Stored data:
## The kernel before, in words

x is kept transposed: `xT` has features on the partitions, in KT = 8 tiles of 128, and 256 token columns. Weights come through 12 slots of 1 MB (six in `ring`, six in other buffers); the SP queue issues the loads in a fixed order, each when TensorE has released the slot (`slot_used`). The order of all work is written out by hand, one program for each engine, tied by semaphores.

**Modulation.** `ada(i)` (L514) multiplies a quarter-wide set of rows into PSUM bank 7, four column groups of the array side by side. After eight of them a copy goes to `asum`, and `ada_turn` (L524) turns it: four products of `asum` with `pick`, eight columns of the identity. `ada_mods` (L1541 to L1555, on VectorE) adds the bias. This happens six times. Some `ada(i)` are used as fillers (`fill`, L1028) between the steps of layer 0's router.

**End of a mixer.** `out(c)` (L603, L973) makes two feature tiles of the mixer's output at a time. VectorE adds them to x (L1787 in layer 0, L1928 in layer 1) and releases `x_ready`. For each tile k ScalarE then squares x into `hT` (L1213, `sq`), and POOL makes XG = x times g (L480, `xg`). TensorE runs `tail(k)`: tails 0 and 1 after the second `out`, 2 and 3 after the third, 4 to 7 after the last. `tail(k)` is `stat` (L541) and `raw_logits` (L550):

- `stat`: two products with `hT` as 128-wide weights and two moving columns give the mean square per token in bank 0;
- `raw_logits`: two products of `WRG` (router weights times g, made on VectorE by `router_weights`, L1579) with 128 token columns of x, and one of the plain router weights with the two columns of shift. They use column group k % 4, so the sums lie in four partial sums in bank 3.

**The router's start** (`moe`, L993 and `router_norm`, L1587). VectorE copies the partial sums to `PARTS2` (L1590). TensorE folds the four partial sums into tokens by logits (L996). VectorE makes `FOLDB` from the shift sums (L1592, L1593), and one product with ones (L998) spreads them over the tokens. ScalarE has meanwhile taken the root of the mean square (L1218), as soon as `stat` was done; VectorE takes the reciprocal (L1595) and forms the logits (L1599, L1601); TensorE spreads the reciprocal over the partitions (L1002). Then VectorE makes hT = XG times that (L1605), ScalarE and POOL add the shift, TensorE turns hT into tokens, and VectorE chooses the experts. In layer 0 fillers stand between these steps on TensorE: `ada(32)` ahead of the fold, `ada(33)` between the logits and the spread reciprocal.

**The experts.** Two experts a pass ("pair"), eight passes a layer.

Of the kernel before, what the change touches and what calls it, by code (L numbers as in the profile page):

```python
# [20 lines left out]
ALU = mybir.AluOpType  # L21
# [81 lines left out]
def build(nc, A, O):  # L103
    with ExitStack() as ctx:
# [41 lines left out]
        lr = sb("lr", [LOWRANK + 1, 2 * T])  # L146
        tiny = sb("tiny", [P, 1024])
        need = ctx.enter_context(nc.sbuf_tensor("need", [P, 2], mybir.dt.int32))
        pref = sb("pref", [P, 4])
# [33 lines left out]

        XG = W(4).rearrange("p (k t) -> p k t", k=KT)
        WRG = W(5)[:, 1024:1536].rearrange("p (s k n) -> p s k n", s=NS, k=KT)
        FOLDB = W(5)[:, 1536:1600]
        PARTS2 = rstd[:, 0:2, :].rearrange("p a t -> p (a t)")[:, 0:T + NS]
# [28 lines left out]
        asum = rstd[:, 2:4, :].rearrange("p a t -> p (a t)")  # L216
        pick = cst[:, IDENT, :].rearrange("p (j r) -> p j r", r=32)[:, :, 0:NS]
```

==

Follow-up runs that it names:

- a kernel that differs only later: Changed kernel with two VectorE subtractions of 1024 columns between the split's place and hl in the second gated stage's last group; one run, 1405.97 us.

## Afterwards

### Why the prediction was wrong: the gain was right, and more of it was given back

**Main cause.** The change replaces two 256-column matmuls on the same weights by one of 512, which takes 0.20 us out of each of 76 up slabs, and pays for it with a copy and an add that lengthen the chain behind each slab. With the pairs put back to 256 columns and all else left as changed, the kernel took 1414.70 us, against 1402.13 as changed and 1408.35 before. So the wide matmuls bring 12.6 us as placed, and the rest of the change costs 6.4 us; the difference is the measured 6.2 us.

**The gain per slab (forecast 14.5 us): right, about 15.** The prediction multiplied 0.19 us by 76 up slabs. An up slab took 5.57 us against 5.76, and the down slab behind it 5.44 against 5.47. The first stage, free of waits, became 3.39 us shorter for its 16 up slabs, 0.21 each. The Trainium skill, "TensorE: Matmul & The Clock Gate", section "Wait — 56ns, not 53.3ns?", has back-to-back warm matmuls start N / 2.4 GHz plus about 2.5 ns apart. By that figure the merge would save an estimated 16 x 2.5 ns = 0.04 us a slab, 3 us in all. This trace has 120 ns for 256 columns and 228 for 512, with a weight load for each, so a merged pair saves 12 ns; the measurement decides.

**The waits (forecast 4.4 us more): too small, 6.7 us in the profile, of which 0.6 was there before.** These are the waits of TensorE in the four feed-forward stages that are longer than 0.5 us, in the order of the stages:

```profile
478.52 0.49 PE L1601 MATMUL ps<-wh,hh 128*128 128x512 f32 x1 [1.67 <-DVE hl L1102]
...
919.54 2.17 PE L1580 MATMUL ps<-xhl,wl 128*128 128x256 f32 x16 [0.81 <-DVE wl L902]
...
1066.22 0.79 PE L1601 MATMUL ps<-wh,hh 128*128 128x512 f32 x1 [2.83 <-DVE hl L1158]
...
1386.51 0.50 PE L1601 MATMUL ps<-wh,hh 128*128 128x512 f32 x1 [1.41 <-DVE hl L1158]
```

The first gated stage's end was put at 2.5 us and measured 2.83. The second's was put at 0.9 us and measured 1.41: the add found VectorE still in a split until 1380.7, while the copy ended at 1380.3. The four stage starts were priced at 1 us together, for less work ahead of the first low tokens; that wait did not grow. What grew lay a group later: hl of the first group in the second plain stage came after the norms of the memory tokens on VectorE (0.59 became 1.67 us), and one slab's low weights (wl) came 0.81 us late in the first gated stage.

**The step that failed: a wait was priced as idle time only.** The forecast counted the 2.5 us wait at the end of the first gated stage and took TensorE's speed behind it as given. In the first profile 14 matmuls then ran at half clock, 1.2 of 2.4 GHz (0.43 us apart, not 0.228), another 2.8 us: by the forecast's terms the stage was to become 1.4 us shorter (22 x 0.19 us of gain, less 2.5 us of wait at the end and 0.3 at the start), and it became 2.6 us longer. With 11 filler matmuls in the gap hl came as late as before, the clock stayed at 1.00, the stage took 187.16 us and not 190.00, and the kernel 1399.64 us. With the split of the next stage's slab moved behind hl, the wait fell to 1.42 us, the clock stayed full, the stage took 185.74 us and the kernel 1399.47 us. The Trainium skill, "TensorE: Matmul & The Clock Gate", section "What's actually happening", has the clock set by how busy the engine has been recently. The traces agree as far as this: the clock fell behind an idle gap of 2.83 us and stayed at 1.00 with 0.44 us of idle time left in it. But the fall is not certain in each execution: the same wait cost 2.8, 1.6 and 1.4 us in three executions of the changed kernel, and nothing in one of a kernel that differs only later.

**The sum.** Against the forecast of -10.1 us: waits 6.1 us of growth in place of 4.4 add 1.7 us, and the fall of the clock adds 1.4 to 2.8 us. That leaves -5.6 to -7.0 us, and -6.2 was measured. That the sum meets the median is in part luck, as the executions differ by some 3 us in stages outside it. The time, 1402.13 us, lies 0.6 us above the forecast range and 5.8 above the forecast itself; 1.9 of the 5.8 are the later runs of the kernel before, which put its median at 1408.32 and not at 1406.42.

* * *

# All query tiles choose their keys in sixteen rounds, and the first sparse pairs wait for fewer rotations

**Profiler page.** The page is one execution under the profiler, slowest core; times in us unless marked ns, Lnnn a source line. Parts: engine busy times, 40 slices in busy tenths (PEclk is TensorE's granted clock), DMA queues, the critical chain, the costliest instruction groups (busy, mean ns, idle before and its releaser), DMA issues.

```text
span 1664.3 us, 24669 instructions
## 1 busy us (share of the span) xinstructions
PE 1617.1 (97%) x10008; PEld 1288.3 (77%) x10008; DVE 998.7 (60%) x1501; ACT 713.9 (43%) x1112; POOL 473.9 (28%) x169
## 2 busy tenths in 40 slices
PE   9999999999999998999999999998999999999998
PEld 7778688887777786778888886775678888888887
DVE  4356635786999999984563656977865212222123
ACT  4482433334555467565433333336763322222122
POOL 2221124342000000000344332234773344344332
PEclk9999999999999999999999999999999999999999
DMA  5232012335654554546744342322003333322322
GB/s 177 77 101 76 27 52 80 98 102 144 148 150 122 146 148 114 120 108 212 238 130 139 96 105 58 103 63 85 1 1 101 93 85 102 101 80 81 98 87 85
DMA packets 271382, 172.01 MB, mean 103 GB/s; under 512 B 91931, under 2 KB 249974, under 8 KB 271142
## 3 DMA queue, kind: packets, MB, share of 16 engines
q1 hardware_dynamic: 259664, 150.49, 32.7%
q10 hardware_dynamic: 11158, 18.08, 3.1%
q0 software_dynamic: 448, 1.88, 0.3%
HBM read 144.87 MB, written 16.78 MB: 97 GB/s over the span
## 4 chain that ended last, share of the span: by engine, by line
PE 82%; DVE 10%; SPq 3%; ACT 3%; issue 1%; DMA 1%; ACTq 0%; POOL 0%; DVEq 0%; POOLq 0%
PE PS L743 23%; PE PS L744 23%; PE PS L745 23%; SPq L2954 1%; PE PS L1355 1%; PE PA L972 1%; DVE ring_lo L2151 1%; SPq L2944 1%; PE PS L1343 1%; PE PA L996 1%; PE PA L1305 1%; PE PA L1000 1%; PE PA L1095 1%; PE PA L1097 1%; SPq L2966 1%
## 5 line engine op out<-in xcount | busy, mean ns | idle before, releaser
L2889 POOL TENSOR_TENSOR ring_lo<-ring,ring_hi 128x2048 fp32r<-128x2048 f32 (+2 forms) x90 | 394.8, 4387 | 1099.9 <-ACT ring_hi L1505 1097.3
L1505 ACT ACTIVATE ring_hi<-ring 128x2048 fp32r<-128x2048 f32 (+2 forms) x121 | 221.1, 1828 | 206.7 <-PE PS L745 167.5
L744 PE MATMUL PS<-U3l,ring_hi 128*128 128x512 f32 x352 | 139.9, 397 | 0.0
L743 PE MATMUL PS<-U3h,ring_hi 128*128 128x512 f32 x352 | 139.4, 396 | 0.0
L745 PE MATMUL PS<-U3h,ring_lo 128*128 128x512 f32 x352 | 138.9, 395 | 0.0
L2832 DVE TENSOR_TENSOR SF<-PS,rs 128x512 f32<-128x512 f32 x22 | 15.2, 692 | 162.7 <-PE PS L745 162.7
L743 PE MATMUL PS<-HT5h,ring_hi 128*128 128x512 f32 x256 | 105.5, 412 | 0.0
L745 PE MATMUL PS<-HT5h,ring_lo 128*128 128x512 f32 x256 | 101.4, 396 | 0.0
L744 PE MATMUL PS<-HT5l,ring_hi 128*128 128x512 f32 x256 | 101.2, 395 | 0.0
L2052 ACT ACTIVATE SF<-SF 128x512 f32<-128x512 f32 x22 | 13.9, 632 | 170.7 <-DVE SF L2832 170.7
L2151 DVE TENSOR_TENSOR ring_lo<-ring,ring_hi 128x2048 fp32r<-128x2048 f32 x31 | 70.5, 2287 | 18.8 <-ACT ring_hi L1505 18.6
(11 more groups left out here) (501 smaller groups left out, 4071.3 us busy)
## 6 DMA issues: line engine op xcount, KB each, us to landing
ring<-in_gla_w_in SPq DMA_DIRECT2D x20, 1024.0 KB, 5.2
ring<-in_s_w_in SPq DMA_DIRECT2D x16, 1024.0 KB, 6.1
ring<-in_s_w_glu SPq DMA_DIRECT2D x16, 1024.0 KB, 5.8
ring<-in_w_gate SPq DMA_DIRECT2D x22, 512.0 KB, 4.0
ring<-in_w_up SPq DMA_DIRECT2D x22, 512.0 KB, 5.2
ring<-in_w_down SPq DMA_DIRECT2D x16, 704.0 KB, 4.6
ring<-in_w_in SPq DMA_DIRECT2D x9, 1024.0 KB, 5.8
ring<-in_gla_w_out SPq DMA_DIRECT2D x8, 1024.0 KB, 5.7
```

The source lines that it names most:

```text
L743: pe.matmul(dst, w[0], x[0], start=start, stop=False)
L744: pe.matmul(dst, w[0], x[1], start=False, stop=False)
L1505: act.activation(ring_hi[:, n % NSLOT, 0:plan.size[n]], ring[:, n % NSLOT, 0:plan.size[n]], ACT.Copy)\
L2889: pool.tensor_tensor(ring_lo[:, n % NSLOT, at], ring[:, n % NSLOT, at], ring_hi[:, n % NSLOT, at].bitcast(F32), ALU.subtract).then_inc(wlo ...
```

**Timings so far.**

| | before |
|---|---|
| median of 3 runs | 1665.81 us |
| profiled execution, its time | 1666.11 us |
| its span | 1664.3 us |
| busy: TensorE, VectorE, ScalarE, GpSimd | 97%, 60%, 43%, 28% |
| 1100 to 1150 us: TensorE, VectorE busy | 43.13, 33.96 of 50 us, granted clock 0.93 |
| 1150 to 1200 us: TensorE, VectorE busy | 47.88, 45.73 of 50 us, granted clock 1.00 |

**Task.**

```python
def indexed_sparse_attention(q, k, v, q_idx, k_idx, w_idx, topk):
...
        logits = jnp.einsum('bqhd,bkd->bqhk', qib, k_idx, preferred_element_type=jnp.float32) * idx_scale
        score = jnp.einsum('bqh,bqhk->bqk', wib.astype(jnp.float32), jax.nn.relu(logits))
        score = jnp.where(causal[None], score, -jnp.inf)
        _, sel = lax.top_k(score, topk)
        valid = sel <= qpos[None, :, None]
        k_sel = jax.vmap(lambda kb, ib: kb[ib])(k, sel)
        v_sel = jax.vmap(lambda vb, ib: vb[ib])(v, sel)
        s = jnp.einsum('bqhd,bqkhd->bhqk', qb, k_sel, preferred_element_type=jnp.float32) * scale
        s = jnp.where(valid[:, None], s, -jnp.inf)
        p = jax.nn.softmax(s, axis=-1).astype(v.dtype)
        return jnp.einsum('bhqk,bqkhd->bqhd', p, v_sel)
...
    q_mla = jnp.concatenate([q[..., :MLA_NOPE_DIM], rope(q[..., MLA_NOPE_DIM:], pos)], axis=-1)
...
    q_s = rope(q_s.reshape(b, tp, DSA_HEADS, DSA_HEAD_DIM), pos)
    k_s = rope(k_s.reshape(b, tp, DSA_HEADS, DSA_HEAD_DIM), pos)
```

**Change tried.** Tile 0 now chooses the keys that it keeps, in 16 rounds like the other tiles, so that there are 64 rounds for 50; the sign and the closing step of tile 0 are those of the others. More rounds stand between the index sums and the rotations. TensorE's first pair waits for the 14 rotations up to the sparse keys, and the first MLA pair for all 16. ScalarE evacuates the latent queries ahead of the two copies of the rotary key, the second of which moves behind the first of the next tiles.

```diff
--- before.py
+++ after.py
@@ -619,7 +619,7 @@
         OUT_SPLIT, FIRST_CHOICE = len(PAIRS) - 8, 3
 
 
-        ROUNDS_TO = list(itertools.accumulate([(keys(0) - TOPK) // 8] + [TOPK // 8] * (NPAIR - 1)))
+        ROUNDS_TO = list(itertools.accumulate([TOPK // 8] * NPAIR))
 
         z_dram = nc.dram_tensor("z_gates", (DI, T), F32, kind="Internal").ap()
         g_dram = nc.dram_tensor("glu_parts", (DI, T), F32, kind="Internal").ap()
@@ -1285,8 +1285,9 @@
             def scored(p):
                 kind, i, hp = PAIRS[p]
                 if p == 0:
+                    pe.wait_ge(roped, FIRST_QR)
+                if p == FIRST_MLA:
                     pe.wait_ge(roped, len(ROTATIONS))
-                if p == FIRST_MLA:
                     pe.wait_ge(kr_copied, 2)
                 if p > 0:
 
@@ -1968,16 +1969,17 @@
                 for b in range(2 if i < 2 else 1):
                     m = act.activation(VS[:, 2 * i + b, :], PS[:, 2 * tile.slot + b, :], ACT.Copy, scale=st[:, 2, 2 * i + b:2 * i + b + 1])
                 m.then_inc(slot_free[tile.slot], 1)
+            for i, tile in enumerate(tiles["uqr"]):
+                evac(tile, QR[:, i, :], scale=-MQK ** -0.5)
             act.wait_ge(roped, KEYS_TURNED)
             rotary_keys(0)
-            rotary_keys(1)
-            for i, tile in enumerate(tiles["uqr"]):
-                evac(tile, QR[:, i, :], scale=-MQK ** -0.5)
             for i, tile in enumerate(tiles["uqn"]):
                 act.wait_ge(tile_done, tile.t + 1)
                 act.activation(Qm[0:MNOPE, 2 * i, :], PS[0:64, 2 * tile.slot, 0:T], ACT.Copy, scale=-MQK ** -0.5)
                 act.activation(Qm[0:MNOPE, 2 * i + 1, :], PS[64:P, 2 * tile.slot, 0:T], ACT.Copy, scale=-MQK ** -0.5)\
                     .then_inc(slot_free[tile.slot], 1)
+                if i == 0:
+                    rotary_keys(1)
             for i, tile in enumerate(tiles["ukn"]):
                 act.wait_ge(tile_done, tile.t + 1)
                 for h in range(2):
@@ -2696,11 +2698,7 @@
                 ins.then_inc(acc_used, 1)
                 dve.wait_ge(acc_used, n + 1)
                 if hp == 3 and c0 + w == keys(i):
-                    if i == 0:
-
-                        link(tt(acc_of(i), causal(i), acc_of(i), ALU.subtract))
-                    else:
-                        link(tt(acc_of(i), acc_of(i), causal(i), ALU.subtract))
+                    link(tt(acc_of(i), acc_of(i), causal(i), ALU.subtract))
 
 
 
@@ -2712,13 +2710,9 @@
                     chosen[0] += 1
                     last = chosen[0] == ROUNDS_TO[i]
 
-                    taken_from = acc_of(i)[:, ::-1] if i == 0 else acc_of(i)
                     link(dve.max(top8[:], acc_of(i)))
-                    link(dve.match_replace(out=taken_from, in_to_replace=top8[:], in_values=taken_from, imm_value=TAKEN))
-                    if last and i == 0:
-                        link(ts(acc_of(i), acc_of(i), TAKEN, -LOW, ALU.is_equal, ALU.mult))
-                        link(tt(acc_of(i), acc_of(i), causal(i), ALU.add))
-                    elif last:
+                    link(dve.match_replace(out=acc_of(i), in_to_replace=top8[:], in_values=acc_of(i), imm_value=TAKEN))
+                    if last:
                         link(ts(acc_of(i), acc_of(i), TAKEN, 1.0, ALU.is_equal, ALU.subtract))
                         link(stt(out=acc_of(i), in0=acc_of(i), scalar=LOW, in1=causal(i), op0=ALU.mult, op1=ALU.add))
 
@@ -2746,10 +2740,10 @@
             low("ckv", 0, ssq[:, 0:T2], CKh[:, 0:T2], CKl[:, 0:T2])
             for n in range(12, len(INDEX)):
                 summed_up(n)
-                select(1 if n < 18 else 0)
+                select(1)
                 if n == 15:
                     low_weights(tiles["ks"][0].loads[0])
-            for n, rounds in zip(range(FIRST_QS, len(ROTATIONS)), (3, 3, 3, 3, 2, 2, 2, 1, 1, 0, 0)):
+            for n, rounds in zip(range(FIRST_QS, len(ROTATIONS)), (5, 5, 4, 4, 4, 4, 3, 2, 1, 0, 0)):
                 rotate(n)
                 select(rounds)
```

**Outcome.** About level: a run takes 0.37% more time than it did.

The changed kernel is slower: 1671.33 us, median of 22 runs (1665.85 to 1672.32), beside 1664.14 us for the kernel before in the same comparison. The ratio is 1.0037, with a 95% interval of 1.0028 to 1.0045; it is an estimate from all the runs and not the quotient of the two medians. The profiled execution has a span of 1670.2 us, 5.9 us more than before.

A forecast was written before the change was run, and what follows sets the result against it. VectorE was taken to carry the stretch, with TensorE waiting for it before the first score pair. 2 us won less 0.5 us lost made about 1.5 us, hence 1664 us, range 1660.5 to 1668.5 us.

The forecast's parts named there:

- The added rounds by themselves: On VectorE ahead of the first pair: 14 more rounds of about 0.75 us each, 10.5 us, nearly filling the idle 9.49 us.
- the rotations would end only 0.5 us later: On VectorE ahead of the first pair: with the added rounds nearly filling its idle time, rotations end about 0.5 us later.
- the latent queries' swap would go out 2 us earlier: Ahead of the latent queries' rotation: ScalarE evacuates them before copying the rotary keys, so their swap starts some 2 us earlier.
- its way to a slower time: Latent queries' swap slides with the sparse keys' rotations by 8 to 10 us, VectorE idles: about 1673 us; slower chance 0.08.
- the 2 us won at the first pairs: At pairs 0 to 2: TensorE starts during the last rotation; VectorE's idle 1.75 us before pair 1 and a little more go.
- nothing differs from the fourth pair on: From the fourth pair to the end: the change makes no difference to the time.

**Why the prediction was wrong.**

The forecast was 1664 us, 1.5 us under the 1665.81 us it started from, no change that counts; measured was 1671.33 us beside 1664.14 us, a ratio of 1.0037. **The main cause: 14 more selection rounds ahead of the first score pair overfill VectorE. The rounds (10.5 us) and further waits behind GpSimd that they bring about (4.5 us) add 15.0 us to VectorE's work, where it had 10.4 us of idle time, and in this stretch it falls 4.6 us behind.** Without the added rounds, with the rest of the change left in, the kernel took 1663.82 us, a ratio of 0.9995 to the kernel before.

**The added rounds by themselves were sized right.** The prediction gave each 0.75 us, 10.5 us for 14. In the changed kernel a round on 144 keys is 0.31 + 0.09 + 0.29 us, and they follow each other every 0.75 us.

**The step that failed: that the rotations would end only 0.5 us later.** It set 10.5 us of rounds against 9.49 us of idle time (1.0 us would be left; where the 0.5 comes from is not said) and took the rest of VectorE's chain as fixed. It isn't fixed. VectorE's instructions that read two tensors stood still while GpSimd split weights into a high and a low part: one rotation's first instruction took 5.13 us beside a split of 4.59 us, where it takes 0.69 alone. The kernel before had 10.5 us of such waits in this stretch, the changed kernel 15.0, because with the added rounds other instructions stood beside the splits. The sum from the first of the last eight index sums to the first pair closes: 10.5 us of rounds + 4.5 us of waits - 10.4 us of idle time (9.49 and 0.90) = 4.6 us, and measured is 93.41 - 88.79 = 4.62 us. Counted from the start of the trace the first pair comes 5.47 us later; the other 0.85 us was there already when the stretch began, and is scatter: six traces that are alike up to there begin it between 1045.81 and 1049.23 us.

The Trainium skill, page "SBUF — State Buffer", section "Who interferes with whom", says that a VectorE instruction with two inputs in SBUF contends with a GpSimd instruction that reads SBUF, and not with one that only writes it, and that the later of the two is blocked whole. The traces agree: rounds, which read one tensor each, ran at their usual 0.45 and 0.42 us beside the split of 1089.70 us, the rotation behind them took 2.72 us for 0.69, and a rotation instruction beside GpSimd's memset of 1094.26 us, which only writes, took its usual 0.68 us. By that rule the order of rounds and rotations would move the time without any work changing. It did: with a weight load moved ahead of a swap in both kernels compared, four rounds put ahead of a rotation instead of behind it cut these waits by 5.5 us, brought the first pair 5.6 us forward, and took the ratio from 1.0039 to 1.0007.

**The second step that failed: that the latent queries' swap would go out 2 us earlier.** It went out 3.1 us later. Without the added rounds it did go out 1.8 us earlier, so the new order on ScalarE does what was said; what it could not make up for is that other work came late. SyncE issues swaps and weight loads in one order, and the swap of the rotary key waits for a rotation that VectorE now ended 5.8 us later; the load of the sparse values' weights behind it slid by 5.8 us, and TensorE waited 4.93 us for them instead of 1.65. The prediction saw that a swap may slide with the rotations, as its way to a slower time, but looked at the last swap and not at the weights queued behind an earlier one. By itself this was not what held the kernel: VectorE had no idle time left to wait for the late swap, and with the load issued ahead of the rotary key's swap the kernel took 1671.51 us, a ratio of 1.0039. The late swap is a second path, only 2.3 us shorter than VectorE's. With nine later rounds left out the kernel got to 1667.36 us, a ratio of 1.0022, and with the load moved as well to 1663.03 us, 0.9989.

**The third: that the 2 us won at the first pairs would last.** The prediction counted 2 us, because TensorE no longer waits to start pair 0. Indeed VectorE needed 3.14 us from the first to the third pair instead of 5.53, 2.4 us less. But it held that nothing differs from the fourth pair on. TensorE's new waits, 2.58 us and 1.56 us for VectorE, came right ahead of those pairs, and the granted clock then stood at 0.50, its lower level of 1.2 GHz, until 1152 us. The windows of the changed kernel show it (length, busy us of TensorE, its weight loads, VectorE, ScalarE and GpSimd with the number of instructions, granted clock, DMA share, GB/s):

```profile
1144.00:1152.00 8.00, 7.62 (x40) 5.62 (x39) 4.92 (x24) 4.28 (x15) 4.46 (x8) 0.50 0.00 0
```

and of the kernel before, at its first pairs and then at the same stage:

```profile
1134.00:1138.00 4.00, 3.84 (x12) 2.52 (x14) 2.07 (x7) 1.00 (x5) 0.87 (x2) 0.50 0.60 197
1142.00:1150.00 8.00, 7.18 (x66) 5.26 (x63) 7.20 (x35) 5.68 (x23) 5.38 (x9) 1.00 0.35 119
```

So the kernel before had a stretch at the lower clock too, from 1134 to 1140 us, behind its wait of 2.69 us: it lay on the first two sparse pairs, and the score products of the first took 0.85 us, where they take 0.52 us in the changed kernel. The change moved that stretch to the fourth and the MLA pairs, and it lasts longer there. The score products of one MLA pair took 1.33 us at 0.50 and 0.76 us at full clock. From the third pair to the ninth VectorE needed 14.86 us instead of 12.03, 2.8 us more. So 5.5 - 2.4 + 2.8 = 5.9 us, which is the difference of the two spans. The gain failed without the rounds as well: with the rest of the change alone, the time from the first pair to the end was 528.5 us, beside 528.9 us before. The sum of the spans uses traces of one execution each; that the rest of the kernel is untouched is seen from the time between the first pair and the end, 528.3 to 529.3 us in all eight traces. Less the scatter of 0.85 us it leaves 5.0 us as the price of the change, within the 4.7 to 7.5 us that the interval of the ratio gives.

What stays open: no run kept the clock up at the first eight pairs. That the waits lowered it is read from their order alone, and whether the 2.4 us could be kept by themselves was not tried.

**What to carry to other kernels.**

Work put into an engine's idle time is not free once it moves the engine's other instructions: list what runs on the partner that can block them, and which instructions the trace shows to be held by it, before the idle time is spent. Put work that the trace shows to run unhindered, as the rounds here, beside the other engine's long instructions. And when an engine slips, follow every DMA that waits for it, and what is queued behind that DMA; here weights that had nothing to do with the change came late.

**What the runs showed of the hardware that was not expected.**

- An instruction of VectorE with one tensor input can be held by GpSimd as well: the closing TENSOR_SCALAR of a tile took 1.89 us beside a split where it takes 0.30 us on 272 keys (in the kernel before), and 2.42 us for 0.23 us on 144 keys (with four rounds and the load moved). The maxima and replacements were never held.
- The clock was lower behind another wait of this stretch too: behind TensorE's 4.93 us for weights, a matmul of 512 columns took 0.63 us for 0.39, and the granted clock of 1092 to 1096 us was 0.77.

- **Work request**:
Filter the entries down to the lines with the word "made" in them, and copy those lines.

- **Response box**:
- `raw_logits`: two products of `WRG` (router weights times g, made on VectorE by `router_weights`, L1579) with 128 token columns of x, and one of the plain router weights with the two columns of shift. They use column group k % 4, so the sums lie in four partial sums in bank 3.
A forecast was written before the change was run, and what follows sets the result against it. VectorE was taken to carry the stretch, with TensorE waiting for it before the first score pair. 2 us won less 0.5 us lost made about 1.5 us, hence 1664 us, range 1660.5 to 1668.5 us.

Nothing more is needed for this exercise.